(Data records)
::::

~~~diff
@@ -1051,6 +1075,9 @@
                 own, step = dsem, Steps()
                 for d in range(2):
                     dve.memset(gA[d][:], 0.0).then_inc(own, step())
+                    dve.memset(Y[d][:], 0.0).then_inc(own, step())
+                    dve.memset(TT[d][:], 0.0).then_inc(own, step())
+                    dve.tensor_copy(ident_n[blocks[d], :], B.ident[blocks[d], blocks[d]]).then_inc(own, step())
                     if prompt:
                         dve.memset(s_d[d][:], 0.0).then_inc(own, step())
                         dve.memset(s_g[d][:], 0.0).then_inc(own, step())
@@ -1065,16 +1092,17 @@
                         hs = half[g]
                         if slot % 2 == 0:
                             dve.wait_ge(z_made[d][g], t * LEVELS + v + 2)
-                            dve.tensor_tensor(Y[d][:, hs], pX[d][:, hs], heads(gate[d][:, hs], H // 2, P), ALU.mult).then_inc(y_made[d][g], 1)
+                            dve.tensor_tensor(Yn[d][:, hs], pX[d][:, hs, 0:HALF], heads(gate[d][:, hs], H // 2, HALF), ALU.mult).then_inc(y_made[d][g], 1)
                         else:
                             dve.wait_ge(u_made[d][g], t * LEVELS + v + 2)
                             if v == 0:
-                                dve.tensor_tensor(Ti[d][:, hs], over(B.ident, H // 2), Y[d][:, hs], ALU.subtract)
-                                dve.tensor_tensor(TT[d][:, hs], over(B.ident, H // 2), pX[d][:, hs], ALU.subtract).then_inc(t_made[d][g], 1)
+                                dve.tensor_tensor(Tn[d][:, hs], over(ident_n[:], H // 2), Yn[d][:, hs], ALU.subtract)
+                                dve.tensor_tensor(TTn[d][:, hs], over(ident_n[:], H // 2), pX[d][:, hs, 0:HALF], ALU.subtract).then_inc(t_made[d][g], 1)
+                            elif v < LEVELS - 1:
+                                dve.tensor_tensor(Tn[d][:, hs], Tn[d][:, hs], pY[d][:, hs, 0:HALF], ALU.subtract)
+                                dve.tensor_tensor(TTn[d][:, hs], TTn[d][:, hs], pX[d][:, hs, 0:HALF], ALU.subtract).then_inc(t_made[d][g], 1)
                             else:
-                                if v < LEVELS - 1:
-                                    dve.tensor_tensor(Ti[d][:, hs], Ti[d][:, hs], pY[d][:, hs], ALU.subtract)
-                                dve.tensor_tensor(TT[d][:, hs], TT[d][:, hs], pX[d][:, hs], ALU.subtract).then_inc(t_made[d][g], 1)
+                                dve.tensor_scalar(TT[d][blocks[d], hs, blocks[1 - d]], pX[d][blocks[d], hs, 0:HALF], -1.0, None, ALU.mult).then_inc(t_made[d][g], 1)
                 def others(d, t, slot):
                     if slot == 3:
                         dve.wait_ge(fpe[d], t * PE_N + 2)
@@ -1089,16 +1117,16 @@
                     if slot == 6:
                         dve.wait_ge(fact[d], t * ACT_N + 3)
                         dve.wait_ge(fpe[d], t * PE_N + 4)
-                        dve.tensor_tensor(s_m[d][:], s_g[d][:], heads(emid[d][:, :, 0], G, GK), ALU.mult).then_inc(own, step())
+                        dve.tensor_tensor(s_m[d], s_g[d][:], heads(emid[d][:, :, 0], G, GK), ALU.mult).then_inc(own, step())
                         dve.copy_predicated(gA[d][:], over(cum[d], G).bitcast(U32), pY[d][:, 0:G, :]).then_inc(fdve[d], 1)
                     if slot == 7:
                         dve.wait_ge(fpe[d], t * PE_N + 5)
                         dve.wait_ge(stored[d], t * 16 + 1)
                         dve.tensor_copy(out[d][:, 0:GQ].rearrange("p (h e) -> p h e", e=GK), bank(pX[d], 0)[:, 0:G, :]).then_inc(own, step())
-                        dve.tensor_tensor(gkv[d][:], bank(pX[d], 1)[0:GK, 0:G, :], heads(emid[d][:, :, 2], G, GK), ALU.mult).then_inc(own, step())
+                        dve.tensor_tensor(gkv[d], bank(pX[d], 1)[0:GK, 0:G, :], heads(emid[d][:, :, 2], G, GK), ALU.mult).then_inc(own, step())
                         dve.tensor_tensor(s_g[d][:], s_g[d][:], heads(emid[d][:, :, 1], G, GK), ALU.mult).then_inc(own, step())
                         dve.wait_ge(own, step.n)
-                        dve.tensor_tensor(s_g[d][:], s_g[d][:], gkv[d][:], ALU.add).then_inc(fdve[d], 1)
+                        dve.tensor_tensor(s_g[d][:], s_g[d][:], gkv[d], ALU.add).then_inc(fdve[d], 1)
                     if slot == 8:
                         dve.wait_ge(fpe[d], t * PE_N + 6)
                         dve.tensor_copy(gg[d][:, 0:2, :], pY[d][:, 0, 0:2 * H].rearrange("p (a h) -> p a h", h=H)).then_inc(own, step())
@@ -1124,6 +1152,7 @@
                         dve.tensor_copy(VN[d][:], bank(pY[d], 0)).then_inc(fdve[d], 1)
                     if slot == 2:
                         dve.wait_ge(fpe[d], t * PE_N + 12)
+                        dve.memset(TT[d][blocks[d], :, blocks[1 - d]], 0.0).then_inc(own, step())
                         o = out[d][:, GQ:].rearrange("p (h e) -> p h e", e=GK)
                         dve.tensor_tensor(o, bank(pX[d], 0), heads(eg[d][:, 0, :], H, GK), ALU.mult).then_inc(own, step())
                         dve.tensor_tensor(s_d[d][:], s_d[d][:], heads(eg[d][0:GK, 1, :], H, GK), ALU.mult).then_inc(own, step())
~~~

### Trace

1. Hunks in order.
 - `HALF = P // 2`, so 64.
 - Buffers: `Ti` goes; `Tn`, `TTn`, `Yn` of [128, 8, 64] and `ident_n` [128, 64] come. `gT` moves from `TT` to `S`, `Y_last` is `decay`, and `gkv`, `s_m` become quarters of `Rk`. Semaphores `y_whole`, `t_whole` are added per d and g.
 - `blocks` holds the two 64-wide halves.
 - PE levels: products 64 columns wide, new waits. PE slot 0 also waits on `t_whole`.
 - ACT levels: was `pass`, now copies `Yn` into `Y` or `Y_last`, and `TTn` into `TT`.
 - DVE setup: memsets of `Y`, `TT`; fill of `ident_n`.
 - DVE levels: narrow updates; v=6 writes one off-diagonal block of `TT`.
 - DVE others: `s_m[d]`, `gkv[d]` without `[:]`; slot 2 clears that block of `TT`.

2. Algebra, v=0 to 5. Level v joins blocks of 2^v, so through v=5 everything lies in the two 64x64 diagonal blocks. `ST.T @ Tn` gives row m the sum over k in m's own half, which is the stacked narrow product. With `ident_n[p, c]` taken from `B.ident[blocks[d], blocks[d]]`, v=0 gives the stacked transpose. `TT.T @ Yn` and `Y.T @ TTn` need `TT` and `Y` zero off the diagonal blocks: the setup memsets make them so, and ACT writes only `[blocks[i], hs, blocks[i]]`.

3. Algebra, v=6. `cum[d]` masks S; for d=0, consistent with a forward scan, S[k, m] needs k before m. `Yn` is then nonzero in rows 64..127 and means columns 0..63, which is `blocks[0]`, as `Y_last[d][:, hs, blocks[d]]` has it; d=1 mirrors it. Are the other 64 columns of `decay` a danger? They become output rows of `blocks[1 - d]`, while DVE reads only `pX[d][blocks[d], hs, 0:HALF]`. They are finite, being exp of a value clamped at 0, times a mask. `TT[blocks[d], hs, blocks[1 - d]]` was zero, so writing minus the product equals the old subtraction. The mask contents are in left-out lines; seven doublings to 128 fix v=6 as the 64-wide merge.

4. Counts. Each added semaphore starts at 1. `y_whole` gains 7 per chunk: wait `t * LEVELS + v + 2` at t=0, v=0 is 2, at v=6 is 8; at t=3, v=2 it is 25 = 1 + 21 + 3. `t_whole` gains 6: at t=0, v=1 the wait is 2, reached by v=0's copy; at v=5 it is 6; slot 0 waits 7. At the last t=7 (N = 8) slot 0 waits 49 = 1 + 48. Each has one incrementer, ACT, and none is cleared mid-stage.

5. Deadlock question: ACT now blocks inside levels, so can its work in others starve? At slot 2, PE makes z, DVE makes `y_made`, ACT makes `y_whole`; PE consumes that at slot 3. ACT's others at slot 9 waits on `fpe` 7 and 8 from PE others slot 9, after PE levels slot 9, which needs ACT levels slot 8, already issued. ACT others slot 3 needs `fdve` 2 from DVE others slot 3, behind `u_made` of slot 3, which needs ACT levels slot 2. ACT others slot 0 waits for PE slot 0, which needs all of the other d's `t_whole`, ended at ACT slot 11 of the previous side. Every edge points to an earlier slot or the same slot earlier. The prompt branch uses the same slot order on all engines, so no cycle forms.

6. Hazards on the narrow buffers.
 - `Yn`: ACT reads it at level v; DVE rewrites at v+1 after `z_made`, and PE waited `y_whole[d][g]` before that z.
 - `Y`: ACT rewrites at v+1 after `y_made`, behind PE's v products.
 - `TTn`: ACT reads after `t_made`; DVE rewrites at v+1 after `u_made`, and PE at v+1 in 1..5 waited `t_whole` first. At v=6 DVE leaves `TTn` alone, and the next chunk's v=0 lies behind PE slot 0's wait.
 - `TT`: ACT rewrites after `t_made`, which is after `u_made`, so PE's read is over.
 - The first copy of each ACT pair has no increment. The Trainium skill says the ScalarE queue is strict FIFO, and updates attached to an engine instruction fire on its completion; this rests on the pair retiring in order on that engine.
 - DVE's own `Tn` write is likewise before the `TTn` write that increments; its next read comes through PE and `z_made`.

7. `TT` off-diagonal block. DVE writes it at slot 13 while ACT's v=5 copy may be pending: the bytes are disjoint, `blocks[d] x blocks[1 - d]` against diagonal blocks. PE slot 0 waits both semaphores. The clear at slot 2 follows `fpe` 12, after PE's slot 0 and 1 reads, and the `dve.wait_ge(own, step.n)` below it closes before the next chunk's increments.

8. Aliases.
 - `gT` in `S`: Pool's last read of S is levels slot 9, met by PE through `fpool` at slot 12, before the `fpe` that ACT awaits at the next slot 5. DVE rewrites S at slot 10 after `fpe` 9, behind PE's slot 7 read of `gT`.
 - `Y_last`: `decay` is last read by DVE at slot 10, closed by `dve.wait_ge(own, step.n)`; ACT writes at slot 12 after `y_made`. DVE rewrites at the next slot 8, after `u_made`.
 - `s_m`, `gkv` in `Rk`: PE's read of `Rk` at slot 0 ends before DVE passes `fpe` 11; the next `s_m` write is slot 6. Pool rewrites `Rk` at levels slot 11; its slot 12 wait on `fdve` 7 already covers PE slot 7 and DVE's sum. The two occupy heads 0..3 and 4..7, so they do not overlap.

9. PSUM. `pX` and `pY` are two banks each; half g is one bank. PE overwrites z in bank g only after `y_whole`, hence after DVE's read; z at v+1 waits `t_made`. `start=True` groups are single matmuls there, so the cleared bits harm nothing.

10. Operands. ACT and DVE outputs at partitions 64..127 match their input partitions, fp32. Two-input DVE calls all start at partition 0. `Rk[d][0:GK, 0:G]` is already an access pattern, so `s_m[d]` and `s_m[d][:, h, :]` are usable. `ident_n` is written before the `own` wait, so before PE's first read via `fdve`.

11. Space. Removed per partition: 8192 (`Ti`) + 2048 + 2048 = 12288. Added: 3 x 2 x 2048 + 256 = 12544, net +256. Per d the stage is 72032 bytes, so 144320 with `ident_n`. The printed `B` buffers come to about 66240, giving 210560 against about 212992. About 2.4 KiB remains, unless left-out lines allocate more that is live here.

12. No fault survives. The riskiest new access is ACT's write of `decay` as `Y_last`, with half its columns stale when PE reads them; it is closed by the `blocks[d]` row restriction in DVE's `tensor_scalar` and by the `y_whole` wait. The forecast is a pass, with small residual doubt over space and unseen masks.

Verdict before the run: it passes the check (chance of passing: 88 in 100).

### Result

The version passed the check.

::::

Exercise directions -> Determine how many lines of the entries hold "cleared", and reply with that number only.

Response below -> 2